▸ Task instructions
Only one stretch of the listing below is wanted. Begin at the line that has "- Mix: adds", stop after the line that has "- Constants: late", and repeat every line in between exactly.
= Beginning of Section =
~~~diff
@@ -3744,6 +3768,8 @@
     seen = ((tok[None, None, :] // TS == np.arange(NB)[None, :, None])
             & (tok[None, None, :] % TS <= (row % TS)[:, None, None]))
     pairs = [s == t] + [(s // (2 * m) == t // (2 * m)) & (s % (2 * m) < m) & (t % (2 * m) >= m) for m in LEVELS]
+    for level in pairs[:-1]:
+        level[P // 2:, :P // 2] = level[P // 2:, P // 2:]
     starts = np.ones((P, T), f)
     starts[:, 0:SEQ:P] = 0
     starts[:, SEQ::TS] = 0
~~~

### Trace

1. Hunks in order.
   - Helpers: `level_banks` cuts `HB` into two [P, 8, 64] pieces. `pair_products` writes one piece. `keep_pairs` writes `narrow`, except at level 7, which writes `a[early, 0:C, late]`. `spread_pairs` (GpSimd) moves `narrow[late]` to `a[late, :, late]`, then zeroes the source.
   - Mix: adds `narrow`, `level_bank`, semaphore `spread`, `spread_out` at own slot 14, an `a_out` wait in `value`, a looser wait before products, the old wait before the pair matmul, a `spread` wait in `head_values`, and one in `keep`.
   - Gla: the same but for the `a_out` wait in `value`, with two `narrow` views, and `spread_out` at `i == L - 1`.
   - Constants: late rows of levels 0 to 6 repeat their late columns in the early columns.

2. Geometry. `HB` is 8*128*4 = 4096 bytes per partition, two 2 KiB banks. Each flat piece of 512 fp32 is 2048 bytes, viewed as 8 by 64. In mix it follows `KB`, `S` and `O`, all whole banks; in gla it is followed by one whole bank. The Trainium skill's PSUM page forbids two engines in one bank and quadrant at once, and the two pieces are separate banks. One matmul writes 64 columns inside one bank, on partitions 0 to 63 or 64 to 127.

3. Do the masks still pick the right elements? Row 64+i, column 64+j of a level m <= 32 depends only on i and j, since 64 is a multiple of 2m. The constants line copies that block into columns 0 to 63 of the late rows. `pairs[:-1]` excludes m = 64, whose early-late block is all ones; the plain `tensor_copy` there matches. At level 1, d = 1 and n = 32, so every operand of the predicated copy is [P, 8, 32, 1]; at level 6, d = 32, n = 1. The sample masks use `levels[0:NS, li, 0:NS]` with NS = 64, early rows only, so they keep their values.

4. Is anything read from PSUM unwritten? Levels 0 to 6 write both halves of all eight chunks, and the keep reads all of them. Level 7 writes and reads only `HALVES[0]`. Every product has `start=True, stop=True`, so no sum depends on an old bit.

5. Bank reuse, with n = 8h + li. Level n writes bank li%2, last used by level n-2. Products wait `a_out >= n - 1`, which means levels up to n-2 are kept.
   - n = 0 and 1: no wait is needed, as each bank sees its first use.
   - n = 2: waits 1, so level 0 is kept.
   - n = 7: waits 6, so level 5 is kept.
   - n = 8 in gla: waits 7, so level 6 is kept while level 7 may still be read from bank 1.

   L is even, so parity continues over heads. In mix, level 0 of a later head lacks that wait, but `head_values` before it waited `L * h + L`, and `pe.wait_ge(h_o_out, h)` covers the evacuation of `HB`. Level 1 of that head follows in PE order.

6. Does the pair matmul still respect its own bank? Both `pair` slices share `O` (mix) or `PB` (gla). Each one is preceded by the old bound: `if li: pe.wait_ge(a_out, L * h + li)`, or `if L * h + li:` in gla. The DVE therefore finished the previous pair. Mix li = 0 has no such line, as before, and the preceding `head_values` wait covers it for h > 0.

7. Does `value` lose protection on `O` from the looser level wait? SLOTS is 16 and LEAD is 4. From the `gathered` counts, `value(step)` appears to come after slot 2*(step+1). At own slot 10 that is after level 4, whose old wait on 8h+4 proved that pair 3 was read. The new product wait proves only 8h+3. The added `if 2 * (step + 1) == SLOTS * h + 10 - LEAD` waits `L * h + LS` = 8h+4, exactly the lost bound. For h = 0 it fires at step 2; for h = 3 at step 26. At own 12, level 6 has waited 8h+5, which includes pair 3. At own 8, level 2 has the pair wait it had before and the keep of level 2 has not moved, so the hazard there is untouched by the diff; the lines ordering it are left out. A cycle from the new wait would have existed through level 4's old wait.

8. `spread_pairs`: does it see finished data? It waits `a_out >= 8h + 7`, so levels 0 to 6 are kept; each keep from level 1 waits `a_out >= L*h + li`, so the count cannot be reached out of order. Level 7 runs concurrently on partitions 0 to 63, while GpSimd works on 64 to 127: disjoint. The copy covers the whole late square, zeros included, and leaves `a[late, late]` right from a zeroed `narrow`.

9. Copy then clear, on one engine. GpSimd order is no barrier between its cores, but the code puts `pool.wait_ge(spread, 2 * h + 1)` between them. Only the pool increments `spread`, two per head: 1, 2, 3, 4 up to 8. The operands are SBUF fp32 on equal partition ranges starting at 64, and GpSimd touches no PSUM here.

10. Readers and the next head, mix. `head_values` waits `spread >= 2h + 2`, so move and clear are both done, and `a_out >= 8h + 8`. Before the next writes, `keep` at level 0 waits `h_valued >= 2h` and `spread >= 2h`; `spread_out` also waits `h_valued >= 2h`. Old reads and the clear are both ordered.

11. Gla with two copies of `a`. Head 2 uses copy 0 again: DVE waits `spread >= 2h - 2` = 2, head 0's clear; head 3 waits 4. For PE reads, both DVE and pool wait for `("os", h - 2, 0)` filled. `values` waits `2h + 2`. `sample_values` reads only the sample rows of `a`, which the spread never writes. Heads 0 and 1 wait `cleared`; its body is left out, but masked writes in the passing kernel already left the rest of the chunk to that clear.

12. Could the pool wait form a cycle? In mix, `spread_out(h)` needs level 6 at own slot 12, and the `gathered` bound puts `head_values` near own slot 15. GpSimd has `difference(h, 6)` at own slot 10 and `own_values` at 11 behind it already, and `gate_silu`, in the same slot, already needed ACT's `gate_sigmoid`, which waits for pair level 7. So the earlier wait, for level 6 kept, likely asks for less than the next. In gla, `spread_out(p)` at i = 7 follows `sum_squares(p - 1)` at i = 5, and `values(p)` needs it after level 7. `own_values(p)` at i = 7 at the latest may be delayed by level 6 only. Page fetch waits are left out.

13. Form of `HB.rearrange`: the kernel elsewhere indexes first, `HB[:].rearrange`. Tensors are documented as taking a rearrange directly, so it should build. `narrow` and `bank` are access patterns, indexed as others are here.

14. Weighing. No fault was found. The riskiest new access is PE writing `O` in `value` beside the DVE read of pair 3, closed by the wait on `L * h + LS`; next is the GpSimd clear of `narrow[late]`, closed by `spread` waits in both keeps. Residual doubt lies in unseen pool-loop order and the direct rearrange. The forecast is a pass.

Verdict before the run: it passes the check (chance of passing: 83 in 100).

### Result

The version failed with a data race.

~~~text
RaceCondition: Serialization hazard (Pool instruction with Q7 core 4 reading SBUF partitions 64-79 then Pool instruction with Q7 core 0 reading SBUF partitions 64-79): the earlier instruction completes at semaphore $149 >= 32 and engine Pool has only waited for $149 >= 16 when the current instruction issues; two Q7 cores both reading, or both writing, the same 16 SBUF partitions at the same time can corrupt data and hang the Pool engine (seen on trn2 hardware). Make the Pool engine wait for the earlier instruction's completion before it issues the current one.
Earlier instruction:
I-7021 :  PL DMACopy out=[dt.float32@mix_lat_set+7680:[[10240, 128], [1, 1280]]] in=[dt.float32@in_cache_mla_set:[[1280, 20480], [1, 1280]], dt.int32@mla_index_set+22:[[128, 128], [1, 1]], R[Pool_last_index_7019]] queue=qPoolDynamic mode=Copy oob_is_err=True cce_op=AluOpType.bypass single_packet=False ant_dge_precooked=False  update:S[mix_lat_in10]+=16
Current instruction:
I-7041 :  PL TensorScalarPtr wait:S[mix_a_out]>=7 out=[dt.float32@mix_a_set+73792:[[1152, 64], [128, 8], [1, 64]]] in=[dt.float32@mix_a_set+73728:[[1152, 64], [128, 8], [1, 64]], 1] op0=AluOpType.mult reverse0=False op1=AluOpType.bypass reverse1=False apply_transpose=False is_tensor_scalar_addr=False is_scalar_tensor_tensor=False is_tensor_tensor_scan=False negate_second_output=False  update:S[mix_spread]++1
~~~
= End of Section =
▸ Output
   - Mix: adds `narrow`, `level_bank`, semaphore `spread`, `spread_out` at own slot 14, an `a_out` wait in `value`, a looser wait before products, the old wait before the pair matmul, a `spread` wait in `head_values`, and one in `keep`.
   - Gla: the same but for the `a_out` wait in `value`, with two `narrow` views, and `spread_out` at `i == L - 1`.
   - Constants: late rows of levels 0 to 6 repeat their late columns in the early columns.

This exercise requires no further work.